**YOUR INSTRUCTIONS**
Here is a block of records. Copy every line in it that includes "plus".

**DATA TO PROCESS**

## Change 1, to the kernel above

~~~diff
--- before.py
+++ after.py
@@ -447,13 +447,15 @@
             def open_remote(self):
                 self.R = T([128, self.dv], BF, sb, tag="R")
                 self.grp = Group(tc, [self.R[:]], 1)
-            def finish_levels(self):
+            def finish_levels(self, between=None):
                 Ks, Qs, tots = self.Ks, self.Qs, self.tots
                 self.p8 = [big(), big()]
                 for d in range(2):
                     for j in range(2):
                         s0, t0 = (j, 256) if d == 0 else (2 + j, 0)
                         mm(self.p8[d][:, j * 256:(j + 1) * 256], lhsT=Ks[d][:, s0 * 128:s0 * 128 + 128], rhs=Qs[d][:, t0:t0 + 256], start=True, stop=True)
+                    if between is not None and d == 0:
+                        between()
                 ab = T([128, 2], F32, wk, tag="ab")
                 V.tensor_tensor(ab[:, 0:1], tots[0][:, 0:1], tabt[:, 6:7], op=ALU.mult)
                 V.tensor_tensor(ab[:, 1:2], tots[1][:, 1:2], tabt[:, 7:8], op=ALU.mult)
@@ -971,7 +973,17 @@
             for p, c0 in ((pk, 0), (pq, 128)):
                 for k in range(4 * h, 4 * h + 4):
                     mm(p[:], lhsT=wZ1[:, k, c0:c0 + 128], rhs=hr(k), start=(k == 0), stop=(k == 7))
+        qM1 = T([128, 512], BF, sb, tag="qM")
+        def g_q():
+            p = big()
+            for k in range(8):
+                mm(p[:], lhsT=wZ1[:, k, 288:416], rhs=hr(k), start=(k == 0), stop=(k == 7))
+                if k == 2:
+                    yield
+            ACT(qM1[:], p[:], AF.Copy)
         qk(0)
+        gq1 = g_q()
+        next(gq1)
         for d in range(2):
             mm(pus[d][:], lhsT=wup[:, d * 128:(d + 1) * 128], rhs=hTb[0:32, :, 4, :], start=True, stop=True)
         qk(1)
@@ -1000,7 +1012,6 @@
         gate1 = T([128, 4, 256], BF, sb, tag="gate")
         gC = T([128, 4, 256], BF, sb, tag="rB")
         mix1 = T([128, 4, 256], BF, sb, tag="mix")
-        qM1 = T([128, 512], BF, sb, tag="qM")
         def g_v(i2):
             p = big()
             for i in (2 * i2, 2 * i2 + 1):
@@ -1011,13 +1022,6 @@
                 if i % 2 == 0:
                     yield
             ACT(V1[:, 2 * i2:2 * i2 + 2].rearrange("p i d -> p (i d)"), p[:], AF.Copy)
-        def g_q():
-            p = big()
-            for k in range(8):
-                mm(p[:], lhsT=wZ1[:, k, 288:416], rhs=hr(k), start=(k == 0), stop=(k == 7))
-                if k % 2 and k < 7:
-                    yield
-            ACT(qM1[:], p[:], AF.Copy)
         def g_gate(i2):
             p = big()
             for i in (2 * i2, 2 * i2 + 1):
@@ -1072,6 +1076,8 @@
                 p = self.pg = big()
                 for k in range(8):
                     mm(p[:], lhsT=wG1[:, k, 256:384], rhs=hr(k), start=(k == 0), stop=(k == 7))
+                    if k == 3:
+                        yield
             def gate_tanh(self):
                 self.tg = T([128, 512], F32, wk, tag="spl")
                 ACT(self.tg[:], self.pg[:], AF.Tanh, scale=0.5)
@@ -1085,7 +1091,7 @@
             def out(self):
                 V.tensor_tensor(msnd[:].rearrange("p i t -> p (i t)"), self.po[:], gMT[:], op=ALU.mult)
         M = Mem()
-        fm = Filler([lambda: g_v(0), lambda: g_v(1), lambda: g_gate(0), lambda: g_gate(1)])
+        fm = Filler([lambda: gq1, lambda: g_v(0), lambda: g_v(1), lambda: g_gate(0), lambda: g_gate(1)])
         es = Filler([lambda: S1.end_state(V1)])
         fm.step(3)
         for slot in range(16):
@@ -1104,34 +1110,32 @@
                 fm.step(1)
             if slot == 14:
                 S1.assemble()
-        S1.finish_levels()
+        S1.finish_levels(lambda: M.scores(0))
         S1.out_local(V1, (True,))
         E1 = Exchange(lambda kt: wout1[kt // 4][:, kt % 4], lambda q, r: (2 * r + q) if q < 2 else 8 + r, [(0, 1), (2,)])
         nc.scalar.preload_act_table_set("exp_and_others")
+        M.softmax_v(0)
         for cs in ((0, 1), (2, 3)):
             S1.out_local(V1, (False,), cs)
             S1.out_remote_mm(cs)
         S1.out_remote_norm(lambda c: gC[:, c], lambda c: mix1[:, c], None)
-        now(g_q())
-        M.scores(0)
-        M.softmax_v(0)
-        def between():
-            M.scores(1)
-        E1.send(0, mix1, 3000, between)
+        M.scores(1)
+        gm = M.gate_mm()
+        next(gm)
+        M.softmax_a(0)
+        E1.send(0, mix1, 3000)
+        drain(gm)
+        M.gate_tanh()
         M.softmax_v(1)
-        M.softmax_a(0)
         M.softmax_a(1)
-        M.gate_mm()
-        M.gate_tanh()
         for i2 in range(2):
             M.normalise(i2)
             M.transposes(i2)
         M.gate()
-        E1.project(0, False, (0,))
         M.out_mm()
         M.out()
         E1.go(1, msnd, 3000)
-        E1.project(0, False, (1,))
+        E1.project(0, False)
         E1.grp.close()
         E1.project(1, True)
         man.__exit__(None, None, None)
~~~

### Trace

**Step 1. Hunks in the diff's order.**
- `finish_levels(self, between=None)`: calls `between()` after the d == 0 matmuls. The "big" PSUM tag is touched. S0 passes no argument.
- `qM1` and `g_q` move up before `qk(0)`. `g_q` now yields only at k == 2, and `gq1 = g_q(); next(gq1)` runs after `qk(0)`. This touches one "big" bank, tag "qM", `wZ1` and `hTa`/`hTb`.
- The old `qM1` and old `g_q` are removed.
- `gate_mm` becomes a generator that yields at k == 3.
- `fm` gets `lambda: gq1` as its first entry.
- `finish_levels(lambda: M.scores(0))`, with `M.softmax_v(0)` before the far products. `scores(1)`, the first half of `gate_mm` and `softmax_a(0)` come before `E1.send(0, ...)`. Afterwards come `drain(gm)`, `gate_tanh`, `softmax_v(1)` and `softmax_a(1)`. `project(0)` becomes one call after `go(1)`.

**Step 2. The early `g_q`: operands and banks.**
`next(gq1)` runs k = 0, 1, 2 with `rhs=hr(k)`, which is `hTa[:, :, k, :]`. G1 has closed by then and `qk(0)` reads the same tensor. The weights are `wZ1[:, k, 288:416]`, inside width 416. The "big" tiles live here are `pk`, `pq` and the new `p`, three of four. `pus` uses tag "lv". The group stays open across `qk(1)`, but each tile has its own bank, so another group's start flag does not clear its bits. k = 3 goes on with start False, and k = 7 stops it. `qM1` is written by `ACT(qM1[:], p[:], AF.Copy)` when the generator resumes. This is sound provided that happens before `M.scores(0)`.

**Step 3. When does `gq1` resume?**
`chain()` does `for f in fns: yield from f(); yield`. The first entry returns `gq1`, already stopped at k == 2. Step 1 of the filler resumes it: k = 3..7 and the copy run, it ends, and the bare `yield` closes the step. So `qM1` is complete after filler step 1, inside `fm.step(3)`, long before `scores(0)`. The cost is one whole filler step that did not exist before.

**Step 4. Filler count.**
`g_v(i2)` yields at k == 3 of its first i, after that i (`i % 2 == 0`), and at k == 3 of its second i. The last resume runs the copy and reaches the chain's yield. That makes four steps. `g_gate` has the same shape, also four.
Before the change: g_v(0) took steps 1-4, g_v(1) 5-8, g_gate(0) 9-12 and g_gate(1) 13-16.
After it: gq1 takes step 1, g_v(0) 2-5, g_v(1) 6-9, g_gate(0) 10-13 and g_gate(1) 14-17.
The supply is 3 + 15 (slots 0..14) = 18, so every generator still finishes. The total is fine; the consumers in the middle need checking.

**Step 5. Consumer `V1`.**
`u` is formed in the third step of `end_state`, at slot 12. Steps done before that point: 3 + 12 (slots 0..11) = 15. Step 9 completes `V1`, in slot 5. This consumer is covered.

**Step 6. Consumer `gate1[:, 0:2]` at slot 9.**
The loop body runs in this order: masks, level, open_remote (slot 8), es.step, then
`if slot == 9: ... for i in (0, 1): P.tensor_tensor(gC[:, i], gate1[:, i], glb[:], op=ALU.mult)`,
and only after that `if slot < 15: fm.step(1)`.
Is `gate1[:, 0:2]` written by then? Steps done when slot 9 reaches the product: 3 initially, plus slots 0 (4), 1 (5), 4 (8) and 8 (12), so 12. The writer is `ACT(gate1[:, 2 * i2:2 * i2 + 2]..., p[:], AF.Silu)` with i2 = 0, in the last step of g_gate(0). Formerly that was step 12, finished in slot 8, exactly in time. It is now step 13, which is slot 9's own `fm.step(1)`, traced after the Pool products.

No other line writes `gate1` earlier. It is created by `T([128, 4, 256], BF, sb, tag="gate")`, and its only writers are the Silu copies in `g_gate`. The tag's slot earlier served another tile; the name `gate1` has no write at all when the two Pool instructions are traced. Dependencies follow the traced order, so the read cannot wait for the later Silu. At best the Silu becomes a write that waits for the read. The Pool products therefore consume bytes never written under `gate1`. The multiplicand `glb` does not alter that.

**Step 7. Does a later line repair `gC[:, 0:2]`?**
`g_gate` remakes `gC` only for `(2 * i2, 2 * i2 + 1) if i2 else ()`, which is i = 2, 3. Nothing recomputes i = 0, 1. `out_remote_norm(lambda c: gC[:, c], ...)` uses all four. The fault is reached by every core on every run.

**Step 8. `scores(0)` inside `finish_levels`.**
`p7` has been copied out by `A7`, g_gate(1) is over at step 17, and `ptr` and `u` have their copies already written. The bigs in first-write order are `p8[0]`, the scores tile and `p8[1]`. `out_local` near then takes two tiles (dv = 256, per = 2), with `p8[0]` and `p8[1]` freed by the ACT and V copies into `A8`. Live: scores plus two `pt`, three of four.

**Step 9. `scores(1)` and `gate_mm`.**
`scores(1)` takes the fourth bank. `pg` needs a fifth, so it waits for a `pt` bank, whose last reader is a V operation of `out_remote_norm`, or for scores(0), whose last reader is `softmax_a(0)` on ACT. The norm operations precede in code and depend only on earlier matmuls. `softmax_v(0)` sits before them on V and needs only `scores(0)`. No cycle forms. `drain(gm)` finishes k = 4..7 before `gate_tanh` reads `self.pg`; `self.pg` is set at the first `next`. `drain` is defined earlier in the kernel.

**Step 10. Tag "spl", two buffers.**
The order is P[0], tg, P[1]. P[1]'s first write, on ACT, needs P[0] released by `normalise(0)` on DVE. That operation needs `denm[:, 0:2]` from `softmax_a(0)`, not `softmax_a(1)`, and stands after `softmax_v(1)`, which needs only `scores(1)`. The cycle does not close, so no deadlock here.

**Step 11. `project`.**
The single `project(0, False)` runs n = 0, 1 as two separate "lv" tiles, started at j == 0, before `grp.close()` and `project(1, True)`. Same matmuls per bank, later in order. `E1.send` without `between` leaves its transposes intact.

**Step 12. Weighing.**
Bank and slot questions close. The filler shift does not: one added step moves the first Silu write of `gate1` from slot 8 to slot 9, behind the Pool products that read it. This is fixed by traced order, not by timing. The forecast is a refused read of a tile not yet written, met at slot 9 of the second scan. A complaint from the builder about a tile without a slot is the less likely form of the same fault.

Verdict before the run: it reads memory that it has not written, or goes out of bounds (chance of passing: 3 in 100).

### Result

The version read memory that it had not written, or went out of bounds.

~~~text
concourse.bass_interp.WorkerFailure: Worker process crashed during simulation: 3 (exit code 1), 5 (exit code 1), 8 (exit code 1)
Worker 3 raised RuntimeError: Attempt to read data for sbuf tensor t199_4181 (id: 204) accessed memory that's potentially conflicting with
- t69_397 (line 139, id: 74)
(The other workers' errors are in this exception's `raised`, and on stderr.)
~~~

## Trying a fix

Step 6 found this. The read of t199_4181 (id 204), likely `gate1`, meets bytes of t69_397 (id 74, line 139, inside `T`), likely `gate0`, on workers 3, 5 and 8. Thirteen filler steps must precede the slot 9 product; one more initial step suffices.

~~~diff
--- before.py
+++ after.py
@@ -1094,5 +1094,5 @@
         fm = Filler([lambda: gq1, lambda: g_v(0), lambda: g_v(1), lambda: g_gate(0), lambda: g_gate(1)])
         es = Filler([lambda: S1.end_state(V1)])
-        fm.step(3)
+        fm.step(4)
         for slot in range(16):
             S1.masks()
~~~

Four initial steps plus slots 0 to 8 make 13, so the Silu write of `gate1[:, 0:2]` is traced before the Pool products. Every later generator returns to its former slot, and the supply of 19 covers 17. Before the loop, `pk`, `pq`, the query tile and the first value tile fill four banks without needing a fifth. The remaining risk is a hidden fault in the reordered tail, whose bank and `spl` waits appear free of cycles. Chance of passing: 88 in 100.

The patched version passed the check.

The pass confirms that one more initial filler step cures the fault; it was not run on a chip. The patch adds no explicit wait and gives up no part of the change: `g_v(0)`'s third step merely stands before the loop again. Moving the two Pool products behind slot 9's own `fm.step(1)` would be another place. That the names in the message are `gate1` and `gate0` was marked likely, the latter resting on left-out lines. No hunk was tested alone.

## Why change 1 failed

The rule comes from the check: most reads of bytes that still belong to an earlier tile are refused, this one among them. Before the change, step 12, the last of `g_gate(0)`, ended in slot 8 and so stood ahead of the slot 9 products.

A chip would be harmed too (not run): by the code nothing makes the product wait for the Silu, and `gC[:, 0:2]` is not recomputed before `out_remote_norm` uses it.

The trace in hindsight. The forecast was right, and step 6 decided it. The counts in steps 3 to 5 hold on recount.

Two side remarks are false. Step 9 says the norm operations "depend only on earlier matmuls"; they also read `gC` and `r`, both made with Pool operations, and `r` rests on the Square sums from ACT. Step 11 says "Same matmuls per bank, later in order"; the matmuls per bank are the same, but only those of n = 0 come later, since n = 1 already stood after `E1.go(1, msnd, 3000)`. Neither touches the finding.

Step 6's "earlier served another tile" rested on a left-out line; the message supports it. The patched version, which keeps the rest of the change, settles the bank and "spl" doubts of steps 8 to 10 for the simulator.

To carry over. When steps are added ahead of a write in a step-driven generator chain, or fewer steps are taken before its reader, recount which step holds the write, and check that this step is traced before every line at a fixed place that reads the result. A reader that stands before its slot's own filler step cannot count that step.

**ANSWER TO THIS TASK**
Is `gate1[:, 0:2]` written by then? Steps done when slot 9 reaches the product: 3 initially, plus slots 0 (4), 1 (5), 4 (8) and 8 (12), so 12. The writer is `ACT(gate1[:, 2 * i2:2 * i2 + 2]..., p[:], AF.Silu)` with i2 = 0, in the last step of g_gate(0). Formerly that was step 12, finished in slot 8, exactly in time. It is now step 13, which is slot 9's own `fm.step(1)`, traced after the Pool products.
`p7` has been copied out by `A7`, g_gate(1) is over at step 17, and `ptr` and `u` have their copies already written. The bigs in first-write order are `p8[0]`, the scores tile and `p8[1]`. `out_local` near then takes two tiles (dv = 256, per = 2), with `p8[0]` and `p8[1]` freed by the ACT and V copies into `A8`. Live: scores plus two `pt`, three of four.
Four initial steps plus slots 0 to 8 make 13, so the Silu write of `gate1[:, 0:2]` is traced before the Pool products. Every later generator returns to its former slot, and the supply of 19 covers 17. Before the loop, `pk`, `pq`, the query tile and the first value tile fill four banks without needing a fifth. The remaining risk is a hidden fault in the reordered tail, whose bank and `spl` waits appear free of cycles. Chance of passing: 88 in 100.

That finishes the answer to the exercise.